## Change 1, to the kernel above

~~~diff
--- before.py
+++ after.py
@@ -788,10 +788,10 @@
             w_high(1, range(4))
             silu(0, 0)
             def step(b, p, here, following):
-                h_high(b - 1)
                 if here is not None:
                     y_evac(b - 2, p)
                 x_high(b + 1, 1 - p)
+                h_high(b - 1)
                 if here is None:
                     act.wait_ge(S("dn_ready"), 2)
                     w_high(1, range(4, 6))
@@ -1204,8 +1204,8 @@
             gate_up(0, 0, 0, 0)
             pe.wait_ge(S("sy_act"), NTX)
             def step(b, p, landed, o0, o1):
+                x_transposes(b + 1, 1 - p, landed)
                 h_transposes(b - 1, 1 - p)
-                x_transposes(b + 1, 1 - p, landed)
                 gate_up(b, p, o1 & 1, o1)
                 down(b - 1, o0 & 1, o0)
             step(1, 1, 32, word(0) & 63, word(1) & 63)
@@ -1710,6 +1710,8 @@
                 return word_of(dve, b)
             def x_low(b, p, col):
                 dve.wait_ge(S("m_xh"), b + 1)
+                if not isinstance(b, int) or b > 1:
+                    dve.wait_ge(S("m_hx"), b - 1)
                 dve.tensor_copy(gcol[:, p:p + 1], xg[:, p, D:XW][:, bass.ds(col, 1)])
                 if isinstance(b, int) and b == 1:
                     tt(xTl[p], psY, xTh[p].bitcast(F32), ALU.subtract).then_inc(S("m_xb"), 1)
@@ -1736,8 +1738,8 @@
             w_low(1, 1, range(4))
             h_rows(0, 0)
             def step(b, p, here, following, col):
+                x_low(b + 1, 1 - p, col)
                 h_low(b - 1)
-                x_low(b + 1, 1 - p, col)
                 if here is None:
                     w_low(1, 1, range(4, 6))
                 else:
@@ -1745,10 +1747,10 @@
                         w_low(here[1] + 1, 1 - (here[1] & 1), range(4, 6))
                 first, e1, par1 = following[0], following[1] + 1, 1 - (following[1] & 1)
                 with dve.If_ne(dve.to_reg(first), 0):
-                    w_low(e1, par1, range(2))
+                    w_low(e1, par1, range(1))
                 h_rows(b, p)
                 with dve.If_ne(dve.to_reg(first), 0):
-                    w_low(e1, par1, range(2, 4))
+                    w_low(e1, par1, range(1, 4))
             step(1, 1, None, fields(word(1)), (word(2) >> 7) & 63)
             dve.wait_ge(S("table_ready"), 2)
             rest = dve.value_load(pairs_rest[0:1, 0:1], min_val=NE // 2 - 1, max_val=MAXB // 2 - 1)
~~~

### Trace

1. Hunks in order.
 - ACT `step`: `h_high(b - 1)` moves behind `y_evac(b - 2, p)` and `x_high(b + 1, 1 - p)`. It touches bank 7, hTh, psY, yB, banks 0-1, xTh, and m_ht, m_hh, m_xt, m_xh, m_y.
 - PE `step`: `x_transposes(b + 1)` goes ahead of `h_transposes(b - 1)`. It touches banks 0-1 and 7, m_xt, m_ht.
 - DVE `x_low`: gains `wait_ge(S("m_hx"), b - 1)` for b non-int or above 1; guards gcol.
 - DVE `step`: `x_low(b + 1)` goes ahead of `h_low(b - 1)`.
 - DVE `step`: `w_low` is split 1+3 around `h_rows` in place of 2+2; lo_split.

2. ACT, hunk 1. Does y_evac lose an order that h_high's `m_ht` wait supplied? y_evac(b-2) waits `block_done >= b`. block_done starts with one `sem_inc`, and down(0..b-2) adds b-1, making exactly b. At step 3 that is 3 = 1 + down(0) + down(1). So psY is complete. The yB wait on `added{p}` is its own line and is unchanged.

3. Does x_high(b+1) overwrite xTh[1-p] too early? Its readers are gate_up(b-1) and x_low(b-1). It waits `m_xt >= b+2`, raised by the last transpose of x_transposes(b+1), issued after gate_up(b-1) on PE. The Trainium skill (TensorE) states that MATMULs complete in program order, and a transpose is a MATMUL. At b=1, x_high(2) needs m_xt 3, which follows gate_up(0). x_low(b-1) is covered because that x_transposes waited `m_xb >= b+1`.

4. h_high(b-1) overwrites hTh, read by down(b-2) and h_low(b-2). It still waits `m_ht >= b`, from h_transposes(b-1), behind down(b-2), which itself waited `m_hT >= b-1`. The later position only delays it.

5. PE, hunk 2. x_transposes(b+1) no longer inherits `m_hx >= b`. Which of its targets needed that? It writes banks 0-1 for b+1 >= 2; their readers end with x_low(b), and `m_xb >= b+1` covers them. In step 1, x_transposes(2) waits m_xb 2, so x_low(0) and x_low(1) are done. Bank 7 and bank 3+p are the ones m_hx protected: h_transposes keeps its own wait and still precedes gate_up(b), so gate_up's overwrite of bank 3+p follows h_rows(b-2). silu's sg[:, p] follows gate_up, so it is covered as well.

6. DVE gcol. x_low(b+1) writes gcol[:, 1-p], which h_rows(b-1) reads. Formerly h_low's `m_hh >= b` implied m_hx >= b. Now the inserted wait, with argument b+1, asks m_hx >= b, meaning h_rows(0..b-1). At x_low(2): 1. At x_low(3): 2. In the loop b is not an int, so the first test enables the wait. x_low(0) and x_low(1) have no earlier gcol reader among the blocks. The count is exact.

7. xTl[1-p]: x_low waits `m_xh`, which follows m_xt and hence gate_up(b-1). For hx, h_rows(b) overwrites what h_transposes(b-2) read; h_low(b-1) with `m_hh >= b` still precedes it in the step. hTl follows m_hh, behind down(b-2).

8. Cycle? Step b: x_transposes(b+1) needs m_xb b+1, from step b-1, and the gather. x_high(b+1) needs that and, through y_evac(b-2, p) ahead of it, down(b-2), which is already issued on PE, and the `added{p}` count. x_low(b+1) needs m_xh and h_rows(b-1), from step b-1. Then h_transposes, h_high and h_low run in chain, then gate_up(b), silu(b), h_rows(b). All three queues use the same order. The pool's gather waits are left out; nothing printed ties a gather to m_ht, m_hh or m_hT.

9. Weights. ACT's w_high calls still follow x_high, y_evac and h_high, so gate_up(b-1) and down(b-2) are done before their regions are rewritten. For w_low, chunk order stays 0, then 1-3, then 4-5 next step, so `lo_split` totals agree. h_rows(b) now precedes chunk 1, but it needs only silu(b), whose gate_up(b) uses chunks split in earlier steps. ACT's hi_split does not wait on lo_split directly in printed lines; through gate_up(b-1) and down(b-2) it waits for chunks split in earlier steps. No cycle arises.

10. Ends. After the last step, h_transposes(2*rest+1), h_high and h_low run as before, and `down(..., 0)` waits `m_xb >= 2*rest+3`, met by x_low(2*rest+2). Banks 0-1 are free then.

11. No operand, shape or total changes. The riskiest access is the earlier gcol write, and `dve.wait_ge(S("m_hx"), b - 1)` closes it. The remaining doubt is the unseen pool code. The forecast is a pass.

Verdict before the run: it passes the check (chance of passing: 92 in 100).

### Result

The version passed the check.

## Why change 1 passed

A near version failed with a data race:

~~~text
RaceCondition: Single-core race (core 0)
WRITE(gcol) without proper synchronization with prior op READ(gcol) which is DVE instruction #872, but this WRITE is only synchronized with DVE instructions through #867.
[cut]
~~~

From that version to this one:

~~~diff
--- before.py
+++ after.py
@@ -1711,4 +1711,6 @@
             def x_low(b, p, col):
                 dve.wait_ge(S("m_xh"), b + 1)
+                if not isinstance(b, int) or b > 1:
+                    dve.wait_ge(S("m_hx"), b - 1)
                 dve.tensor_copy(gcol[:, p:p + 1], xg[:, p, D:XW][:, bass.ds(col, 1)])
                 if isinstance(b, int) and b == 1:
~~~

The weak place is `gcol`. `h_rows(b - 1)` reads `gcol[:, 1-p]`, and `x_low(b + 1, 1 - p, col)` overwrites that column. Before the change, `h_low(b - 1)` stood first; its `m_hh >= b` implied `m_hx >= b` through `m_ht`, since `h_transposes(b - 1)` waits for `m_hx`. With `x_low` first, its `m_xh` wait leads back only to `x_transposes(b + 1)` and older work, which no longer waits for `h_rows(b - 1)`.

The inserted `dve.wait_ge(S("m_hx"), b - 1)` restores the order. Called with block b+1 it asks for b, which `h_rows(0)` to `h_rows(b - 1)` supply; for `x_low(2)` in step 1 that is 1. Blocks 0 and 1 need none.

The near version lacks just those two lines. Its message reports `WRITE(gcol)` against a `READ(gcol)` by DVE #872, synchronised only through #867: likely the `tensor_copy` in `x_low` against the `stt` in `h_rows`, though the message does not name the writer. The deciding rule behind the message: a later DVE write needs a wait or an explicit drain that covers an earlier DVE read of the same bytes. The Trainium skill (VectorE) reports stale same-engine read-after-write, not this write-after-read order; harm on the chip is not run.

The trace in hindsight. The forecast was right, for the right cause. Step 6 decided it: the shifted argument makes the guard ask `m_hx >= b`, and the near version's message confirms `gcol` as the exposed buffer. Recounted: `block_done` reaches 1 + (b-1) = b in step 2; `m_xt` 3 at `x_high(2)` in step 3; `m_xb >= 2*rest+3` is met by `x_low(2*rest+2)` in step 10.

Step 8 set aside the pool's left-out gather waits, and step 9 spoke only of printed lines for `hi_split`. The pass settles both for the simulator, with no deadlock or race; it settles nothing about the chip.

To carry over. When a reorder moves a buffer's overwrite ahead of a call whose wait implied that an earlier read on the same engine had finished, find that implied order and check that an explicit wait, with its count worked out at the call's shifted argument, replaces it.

######

## Requirement
Copy all lines from the data above that contain the word "asks".

## Answer area
6. DVE gcol. x_low(b+1) writes gcol[:, 1-p], which h_rows(b-1) reads. Formerly h_low's `m_hh >= b` implied m_hx >= b. Now the inserted wait, with argument b+1, asks m_hx >= b, meaning h_rows(0..b-1). At x_low(2): 1. At x_low(3): 2. In the loop b is not an int, so the first test enables the wait. x_low(0) and x_low(1) have no earlier gcol reader among the blocks. The count is exact.
The inserted `dve.wait_ge(S("m_hx"), b - 1)` restores the order. Called with block b+1 it asks for b, which `h_rows(0)` to `h_rows(b - 1)` supply; for `x_low(2)` in step 1 that is 1. Blocks 0 and 1 need none.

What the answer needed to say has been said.